*** Extracted information Section Begins ***

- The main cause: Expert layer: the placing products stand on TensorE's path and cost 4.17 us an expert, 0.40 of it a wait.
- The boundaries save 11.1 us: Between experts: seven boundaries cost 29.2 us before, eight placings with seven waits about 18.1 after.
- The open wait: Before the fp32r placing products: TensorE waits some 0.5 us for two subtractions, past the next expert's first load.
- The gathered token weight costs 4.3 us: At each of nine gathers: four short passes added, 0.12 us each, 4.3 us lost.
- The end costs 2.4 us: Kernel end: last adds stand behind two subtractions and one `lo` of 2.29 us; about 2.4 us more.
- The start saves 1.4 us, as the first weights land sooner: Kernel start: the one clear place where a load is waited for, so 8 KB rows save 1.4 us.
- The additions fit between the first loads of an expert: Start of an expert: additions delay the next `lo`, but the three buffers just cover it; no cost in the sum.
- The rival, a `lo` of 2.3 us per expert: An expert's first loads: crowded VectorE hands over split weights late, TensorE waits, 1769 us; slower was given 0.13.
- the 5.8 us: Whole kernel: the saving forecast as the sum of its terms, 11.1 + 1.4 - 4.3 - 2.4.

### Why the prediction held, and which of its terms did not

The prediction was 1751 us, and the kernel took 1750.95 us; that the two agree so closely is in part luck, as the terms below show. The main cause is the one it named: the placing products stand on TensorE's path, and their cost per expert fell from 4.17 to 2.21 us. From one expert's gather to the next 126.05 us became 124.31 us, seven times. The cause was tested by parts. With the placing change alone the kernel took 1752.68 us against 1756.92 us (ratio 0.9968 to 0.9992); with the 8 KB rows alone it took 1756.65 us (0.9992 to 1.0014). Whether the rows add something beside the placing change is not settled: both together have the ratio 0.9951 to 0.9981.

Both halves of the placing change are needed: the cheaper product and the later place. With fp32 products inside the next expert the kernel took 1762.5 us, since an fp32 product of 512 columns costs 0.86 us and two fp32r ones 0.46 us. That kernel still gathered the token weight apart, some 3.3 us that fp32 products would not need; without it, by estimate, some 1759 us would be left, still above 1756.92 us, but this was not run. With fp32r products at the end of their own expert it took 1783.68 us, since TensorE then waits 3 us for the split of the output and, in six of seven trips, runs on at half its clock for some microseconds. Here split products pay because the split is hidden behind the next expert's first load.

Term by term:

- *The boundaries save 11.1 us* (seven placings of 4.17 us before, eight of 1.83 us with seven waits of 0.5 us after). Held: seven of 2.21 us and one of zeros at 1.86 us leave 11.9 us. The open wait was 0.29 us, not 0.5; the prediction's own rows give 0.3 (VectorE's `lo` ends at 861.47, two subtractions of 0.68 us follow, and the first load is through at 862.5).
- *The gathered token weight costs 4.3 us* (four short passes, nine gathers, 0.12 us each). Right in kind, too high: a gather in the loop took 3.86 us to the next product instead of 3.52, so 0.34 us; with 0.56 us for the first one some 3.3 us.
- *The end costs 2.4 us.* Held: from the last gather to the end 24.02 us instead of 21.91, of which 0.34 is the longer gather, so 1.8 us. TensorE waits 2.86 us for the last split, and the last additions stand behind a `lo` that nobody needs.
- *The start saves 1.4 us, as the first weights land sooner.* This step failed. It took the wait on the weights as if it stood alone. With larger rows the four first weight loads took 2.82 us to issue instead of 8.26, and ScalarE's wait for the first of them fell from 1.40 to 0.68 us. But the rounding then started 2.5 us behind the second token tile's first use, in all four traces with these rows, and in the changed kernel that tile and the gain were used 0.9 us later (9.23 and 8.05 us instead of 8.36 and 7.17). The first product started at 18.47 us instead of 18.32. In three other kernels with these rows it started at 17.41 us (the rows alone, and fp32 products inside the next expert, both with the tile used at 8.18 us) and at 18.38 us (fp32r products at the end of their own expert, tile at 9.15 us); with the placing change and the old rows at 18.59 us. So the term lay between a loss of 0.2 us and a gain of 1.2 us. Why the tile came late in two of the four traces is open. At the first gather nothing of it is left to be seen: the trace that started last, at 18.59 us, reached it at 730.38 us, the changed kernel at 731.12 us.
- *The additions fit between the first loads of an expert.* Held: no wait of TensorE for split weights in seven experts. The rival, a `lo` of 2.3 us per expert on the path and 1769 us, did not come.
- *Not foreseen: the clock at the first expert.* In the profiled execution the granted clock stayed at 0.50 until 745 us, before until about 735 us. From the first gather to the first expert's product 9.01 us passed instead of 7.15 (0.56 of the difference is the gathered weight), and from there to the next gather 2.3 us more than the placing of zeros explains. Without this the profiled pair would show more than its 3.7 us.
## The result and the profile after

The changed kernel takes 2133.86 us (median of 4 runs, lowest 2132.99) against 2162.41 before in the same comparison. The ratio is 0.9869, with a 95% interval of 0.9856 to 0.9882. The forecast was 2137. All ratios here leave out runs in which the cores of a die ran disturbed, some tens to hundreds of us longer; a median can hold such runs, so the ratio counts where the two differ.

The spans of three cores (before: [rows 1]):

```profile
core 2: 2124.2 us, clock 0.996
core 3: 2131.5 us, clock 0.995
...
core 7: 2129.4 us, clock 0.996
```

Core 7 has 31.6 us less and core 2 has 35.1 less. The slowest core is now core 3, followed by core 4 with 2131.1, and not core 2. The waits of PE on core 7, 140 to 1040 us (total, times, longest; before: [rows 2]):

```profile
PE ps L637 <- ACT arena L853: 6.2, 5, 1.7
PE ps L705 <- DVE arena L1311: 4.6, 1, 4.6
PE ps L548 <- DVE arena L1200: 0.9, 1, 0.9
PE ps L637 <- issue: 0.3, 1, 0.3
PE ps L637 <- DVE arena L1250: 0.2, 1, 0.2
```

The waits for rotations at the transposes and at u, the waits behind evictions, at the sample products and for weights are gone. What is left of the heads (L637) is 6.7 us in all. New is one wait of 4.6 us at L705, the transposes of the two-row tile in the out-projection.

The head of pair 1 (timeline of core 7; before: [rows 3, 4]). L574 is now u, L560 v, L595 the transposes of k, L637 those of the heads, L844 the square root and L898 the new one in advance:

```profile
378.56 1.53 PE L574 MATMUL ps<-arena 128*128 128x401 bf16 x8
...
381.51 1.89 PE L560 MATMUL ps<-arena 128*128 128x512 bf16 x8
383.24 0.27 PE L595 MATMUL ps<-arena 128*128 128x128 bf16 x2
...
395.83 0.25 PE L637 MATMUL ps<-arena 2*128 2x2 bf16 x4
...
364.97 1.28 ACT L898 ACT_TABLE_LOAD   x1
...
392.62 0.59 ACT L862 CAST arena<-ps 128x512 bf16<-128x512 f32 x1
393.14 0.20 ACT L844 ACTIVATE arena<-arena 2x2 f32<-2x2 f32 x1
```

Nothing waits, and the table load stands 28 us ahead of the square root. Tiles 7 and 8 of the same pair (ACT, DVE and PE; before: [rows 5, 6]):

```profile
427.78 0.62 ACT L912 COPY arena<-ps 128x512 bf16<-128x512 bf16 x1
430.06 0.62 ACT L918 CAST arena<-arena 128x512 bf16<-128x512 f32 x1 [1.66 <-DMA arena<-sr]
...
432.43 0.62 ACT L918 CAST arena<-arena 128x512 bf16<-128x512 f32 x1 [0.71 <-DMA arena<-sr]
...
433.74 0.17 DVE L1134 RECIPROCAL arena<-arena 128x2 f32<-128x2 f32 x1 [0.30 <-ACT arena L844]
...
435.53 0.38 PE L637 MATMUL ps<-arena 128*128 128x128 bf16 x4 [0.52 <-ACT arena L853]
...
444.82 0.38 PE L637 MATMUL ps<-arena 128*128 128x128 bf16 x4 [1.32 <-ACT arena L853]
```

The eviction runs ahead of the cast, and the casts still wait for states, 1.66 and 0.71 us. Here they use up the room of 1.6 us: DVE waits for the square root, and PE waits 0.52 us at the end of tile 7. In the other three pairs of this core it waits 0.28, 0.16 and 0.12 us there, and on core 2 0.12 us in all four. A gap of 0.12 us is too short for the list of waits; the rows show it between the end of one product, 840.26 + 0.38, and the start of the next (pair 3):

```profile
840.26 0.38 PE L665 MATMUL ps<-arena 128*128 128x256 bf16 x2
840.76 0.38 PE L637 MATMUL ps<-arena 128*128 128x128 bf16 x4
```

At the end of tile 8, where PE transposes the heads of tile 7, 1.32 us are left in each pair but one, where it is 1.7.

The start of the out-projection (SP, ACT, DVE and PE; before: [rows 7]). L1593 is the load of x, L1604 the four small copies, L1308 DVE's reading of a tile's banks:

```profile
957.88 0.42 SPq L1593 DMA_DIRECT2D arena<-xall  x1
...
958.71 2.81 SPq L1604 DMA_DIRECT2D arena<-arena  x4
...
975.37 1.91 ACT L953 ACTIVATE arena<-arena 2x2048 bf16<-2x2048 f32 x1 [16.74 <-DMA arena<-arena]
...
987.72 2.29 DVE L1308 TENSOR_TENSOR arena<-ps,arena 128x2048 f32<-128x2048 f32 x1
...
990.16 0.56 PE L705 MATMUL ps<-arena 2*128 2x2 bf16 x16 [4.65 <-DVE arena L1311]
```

*** Extracted information Section Ends ***

■ Task objective ■
The records are given above. Copy each line in them that holds "where".

■ Response box ■
- The start saves 1.4 us, as the first weights land sooner: Kernel start: the one clear place where a load is waited for, so 8 KB rows save 1.4 us.
The changed kernel takes 2133.86 us (median of 4 runs, lowest 2132.99) against 2162.41 before in the same comparison. The ratio is 0.9869, with a 95% interval of 0.9856 to 0.9882. The forecast was 2137. All ratios here leave out runs in which the cores of a die ran disturbed, some tens to hundreds of us longer; a median can hold such runs, so the ratio counts where the two differ.
At the end of tile 8, where PE transposes the heads of tile 7, 1.32 us are left in each pair but one, where it is 1.7.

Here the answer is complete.